*** Opening of Material supplied ***
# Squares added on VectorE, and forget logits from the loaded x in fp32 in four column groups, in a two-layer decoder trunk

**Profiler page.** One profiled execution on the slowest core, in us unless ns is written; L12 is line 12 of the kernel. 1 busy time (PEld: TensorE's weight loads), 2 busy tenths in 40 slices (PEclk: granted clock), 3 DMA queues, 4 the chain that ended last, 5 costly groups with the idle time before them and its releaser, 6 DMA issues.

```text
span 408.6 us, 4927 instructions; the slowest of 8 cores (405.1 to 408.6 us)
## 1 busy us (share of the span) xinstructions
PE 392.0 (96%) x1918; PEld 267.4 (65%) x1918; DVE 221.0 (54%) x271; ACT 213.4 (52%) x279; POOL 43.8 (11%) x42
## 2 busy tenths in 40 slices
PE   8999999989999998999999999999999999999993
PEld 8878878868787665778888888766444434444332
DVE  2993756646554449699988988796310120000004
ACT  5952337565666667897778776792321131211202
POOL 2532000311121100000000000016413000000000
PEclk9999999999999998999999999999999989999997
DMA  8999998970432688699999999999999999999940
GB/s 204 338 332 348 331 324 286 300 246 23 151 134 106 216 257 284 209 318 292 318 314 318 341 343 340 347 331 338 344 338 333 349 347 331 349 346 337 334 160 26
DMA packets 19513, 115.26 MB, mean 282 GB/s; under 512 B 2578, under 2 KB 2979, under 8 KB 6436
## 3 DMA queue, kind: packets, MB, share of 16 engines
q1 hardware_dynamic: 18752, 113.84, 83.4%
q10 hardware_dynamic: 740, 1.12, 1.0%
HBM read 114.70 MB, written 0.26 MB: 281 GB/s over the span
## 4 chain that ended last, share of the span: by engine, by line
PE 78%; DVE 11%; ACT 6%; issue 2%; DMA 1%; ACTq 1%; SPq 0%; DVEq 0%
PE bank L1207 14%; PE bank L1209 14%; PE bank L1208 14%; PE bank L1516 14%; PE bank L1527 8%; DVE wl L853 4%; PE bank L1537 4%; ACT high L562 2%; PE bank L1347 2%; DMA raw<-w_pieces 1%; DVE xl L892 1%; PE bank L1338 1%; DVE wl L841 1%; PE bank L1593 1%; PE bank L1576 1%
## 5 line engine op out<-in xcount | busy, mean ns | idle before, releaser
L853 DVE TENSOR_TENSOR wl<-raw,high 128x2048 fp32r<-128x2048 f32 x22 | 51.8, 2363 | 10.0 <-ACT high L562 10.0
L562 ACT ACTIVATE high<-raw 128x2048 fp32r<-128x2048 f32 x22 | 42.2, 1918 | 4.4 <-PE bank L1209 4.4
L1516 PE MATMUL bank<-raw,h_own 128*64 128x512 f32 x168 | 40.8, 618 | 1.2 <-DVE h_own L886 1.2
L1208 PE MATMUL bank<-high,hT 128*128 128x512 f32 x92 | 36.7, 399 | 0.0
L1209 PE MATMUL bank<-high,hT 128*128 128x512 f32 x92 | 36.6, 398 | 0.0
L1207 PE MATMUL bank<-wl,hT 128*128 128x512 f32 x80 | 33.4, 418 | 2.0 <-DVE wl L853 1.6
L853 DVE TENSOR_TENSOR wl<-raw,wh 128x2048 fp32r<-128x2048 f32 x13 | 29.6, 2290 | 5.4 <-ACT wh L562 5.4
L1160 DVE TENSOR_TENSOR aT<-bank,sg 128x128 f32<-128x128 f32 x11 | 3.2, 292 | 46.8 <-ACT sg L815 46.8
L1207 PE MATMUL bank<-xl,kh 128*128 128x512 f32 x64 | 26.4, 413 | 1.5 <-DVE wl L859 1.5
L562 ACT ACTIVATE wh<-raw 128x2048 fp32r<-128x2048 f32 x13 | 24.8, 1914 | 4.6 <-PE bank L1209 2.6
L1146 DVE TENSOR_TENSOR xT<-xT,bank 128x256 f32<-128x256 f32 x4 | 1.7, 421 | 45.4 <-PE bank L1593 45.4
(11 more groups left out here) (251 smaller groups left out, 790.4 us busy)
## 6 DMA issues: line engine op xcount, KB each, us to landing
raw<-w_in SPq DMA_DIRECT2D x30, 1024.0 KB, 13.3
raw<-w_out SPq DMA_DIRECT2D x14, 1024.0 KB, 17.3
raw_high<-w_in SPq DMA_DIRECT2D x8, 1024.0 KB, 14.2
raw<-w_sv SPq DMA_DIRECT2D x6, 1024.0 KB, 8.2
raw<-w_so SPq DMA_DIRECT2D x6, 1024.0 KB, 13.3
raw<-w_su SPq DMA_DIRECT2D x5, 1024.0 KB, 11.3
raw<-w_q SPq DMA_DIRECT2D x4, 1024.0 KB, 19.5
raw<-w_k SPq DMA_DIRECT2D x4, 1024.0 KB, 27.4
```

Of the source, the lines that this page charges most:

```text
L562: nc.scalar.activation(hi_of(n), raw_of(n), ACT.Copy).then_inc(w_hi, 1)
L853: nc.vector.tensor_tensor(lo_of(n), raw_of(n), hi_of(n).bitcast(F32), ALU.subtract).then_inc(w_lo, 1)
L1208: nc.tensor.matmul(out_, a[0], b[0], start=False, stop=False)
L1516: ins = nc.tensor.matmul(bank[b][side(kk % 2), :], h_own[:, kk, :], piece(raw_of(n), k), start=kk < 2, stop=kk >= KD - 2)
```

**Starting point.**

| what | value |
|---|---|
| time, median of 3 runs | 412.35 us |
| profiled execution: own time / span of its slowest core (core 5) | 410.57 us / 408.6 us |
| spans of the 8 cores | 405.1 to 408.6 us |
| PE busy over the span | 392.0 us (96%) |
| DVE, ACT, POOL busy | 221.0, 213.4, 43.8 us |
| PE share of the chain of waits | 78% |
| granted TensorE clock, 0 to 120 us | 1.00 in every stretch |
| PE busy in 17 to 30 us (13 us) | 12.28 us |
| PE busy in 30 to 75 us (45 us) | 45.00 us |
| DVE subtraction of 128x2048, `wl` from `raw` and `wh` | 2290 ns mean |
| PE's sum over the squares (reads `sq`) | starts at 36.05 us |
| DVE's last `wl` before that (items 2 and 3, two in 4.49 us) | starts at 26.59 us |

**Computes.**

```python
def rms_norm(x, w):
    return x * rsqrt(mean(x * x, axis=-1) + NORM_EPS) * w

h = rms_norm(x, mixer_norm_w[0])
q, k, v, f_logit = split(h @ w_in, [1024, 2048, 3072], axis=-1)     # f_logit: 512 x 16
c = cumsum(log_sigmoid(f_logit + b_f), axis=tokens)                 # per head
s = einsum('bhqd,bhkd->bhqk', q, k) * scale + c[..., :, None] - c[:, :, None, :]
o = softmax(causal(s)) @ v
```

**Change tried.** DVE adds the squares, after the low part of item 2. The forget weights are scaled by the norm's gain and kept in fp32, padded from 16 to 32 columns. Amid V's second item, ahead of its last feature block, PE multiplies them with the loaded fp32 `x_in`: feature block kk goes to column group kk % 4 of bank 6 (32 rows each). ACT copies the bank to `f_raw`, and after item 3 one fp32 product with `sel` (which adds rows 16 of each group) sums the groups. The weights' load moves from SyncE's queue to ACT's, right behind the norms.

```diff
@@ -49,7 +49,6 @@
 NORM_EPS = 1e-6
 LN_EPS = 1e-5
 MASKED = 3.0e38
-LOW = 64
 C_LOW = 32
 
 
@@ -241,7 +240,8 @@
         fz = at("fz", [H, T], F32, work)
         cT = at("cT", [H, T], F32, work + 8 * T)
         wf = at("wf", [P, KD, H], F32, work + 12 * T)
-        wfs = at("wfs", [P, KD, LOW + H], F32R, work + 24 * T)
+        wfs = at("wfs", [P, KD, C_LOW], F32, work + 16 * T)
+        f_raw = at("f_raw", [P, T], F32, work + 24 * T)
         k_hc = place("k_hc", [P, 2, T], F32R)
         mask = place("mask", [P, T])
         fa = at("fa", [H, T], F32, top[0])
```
*** Close of Material supplied ***
How to complete this task
Write out every line of the data that holds the word "issues".

Response to the exercise
**Profiler page.** One profiled execution on the slowest core, in us unless ns is written; L12 is line 12 of the kernel. 1 busy time (PEld: TensorE's weight loads), 2 busy tenths in 40 slices (PEclk: granted clock), 3 DMA queues, 4 the chain that ended last, 5 costly groups with the idle time before them and its releaser, 6 DMA issues.
## 6 DMA issues: line engine op xcount, KB each, us to landing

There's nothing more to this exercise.